> _Problem details_
Go through the entries below and say how many lines contain the string "value"; write only that number.

Items from a data source
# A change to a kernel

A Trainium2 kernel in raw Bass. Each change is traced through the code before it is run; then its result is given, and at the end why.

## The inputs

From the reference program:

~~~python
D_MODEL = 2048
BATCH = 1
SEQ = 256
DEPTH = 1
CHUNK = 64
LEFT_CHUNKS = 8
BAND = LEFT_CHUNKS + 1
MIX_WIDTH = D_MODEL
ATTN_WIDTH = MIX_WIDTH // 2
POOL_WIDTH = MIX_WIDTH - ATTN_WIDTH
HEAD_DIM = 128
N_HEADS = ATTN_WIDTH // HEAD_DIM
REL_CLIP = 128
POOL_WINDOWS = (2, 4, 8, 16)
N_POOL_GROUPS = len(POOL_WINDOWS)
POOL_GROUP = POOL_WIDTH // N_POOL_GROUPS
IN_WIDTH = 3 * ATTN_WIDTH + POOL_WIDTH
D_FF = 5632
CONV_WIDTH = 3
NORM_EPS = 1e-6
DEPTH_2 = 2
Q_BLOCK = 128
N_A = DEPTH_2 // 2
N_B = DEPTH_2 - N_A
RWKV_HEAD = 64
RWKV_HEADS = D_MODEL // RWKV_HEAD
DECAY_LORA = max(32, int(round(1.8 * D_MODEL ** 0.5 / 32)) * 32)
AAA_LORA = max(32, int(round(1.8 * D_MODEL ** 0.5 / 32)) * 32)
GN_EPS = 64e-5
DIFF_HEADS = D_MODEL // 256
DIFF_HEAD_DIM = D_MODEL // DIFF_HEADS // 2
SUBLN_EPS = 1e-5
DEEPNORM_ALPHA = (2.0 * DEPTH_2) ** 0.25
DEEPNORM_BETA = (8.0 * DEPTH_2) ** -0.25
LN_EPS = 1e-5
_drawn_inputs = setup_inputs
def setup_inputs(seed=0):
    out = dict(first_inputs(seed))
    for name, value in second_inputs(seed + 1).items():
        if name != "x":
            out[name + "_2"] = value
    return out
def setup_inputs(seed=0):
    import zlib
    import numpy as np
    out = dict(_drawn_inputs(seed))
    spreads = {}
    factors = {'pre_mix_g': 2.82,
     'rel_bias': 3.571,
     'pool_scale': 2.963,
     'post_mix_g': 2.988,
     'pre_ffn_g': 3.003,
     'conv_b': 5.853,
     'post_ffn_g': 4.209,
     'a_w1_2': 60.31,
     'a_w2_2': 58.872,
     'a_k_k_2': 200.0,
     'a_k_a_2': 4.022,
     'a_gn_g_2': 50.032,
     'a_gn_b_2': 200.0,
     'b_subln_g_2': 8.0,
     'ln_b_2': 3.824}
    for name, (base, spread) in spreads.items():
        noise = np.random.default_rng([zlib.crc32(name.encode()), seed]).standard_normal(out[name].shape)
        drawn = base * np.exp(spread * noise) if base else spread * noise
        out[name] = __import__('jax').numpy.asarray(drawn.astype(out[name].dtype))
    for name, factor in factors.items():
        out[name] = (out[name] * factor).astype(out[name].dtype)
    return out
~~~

> _Answer for the task_
2